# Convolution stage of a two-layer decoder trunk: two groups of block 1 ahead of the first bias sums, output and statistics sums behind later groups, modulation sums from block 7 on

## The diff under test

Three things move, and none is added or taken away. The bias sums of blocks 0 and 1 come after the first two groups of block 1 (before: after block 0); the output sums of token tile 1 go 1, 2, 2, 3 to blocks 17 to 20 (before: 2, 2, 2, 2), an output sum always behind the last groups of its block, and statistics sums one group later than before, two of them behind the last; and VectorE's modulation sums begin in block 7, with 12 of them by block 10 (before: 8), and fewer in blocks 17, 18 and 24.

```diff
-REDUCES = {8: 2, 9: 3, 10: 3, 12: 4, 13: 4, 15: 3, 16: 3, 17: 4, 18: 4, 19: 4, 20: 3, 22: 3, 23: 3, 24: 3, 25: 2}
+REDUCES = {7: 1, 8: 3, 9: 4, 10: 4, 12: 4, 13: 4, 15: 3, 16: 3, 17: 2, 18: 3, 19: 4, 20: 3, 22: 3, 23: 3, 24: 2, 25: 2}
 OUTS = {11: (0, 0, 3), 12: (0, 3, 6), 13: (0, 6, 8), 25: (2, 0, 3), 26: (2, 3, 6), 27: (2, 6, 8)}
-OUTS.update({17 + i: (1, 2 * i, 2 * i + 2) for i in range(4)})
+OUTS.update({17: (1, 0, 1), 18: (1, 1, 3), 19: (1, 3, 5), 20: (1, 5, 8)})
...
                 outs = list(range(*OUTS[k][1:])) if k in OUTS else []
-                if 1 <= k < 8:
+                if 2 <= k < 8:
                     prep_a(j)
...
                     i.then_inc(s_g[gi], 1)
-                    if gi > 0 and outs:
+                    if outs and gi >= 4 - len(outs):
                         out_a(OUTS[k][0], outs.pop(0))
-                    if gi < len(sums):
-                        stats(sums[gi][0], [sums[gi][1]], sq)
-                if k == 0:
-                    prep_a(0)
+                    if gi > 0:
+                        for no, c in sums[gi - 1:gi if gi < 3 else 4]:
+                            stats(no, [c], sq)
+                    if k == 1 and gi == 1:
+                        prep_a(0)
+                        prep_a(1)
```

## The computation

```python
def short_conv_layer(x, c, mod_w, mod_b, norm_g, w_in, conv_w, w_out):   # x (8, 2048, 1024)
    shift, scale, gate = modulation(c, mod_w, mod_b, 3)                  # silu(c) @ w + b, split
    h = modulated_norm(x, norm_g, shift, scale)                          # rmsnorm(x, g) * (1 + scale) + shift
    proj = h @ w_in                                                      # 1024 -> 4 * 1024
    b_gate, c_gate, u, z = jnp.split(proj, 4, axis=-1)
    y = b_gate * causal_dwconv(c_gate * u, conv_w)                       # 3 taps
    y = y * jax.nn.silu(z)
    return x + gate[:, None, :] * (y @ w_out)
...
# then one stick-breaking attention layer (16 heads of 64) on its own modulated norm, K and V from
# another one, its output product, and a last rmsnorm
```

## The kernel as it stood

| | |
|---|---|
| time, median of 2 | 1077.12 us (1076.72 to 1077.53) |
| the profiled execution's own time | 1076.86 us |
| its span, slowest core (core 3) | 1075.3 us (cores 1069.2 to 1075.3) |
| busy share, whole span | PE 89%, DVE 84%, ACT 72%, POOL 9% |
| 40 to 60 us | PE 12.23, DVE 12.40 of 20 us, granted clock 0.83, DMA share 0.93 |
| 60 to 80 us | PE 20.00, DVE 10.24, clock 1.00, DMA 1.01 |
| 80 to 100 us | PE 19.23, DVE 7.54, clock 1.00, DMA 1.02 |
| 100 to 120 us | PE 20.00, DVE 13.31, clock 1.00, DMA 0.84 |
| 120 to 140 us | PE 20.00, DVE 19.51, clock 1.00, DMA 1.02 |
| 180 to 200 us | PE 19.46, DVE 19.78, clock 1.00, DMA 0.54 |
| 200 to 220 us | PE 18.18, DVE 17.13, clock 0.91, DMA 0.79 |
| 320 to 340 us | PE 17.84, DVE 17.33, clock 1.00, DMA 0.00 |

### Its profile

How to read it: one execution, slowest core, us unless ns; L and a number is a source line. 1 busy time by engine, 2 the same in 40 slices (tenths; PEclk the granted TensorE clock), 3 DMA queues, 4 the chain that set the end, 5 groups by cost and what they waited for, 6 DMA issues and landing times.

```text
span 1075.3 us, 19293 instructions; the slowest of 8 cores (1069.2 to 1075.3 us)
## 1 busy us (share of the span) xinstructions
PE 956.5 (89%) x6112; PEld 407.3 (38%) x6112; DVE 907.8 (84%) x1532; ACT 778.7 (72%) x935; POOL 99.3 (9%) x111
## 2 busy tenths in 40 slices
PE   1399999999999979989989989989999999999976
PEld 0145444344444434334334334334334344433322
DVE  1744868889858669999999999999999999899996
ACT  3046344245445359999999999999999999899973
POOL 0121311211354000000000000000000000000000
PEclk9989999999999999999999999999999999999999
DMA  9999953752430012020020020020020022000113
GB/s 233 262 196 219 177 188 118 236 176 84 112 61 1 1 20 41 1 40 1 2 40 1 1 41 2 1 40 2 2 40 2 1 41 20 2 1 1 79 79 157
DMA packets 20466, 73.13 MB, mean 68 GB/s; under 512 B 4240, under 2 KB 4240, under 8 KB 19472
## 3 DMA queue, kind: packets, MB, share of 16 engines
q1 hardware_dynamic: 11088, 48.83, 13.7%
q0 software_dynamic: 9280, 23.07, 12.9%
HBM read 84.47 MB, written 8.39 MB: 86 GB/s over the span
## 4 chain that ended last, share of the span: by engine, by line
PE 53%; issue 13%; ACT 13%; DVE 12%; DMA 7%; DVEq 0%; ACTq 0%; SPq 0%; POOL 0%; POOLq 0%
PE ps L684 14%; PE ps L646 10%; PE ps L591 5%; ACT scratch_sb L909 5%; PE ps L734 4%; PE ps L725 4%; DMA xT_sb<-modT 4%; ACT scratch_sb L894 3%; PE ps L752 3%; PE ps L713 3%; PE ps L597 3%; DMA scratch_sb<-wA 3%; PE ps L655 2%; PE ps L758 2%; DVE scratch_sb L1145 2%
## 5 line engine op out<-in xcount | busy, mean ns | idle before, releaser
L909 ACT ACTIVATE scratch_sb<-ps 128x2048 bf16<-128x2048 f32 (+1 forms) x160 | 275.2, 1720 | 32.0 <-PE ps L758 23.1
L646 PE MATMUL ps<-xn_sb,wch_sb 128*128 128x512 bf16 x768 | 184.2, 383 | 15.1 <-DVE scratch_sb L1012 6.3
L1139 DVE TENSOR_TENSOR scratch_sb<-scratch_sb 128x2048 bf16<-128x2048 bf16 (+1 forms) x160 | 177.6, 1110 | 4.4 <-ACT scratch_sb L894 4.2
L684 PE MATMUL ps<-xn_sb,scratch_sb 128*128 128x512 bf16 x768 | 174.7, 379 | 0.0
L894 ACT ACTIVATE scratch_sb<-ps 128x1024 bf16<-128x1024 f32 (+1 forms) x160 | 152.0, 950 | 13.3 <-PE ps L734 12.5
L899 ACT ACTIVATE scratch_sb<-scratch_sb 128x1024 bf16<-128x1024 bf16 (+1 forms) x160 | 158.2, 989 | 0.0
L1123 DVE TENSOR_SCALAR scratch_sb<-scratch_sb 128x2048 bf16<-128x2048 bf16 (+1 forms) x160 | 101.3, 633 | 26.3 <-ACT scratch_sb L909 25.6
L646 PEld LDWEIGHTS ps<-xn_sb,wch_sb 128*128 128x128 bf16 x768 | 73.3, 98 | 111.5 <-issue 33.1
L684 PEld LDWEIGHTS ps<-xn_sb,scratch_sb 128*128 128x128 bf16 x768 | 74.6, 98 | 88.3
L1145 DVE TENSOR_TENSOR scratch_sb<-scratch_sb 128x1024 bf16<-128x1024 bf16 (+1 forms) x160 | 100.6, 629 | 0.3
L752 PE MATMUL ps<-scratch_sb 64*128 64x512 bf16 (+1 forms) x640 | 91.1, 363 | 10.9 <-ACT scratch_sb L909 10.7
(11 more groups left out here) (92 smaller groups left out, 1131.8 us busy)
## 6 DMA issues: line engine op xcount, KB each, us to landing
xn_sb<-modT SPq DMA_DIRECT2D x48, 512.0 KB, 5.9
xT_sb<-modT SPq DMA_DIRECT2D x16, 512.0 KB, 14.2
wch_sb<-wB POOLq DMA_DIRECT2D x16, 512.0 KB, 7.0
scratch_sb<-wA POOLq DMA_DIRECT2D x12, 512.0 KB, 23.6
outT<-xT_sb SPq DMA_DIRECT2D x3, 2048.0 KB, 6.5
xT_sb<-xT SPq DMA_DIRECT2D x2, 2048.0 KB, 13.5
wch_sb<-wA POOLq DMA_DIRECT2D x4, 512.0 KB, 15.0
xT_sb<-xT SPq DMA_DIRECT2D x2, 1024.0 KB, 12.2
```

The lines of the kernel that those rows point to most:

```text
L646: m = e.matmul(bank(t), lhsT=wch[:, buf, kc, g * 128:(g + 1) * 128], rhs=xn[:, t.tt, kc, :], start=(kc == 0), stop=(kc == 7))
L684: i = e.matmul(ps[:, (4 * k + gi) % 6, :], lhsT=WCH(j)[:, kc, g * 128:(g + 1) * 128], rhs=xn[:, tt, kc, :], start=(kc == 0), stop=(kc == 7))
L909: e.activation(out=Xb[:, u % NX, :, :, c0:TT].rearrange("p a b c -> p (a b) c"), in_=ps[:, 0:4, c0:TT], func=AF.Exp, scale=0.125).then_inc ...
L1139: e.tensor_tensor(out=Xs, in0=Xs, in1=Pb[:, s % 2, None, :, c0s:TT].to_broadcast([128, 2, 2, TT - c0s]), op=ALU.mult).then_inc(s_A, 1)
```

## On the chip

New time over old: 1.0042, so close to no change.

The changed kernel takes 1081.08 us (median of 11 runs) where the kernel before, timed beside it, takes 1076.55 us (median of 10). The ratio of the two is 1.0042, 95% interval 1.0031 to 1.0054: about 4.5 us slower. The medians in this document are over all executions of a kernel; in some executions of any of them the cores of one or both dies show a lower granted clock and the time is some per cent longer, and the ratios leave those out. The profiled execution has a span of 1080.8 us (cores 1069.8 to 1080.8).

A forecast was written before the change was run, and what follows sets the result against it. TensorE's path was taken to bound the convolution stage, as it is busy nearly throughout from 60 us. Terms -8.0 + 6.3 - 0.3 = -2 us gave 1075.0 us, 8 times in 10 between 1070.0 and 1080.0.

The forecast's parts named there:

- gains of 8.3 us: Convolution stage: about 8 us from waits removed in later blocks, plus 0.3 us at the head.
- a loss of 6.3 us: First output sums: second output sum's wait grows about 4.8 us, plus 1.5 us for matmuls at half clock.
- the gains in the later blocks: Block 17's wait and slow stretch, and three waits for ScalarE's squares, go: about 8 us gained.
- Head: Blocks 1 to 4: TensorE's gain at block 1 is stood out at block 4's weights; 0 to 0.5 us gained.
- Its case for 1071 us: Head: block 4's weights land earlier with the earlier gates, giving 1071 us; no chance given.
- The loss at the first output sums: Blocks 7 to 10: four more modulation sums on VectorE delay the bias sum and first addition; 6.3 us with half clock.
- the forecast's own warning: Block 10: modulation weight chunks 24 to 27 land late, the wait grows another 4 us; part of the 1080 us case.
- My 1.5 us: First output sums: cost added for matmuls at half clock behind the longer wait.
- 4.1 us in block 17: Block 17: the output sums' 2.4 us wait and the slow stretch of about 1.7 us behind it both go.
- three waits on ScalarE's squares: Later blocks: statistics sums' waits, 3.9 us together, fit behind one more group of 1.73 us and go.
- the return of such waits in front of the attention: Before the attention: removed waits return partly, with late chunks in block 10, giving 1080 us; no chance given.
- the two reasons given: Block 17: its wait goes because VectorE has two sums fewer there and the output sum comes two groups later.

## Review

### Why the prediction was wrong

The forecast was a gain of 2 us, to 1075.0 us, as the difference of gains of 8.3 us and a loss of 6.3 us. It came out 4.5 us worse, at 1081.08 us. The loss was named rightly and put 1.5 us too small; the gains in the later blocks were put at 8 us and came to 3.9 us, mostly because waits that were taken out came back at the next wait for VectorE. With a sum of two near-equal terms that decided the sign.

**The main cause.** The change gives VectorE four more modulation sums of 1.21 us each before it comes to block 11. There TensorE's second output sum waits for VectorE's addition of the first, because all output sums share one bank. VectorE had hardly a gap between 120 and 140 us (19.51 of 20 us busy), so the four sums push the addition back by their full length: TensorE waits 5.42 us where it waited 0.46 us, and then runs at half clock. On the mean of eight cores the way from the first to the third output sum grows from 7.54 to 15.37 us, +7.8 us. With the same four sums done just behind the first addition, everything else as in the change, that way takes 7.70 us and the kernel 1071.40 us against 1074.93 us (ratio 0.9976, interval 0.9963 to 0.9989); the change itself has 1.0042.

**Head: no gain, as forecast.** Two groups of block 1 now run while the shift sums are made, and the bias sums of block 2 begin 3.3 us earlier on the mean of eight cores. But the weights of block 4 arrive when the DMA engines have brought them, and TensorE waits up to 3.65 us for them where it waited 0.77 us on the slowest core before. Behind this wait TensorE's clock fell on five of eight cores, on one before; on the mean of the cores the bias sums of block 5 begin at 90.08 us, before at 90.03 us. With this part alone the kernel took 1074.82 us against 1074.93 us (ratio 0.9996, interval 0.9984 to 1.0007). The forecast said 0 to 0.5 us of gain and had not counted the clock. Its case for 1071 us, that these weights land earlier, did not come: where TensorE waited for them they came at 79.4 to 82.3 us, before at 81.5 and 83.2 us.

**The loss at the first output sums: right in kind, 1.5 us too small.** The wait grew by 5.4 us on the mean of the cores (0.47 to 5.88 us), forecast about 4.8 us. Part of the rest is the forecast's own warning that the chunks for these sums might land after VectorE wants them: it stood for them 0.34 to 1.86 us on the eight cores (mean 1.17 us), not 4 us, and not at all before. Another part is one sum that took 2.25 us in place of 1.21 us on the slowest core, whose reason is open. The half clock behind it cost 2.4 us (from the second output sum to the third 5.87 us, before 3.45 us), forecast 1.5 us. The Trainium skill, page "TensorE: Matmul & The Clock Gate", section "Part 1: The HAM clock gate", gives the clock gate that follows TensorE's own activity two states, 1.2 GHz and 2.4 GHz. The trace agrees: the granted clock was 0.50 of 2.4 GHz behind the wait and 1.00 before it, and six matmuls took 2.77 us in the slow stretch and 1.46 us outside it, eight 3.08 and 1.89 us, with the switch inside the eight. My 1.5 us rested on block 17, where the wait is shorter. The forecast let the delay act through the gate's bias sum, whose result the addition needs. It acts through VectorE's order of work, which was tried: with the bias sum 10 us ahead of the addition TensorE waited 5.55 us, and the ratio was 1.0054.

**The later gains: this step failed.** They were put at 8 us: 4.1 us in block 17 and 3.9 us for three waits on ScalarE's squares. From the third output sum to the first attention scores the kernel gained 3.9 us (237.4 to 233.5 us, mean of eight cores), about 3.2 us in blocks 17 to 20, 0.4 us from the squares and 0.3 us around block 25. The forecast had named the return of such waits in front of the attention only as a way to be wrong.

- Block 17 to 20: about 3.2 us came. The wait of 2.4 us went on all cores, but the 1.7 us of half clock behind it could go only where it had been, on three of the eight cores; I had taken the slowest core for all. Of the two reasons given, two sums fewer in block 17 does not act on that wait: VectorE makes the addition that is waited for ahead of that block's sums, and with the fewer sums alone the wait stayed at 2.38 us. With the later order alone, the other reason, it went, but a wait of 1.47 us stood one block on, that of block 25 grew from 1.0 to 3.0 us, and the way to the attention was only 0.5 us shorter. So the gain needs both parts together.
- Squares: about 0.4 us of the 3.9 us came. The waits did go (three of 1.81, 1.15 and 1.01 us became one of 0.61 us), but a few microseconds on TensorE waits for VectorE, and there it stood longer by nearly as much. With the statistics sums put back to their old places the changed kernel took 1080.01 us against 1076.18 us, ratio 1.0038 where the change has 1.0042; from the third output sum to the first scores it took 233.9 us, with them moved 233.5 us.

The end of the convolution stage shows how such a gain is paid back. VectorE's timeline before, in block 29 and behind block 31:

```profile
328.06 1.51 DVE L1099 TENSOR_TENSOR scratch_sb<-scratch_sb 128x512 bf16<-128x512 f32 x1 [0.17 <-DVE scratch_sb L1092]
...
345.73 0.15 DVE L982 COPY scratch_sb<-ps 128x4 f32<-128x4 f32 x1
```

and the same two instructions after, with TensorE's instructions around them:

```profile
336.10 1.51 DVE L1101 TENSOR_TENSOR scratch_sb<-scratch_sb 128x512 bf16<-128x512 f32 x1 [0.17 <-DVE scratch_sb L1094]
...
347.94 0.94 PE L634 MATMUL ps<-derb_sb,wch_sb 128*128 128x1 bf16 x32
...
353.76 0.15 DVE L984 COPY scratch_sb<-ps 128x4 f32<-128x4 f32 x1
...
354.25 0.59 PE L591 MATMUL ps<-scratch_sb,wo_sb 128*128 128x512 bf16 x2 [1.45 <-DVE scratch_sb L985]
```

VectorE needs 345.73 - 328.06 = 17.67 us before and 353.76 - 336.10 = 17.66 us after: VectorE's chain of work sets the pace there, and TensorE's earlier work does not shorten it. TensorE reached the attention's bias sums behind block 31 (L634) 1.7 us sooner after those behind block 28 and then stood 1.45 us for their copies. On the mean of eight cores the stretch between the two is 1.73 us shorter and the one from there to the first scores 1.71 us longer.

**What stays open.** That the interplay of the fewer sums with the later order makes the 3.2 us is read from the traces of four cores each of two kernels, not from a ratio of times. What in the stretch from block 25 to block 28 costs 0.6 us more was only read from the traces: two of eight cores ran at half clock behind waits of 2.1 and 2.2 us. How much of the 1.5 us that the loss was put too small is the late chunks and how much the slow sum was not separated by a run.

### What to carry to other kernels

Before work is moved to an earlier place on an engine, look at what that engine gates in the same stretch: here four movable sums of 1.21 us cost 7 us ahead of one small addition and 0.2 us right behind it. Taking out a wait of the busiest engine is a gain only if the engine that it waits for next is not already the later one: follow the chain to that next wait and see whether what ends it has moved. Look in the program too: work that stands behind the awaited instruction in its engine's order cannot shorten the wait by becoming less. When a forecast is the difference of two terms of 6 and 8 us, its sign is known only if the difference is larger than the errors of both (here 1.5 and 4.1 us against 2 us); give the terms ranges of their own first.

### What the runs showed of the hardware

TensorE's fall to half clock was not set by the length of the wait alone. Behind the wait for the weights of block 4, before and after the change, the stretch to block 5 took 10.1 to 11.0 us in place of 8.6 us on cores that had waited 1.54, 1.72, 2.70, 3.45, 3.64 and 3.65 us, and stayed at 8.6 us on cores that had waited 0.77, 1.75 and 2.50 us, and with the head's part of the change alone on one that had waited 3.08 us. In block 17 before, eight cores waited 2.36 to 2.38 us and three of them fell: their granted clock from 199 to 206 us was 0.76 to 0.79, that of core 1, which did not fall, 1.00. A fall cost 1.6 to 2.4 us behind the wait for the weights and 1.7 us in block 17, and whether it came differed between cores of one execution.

• [WHAT IS EXPECTED] The word "gained" may appear in lines of the entries. State how many lines hold it, as a number alone.

• [SOLUTION] 3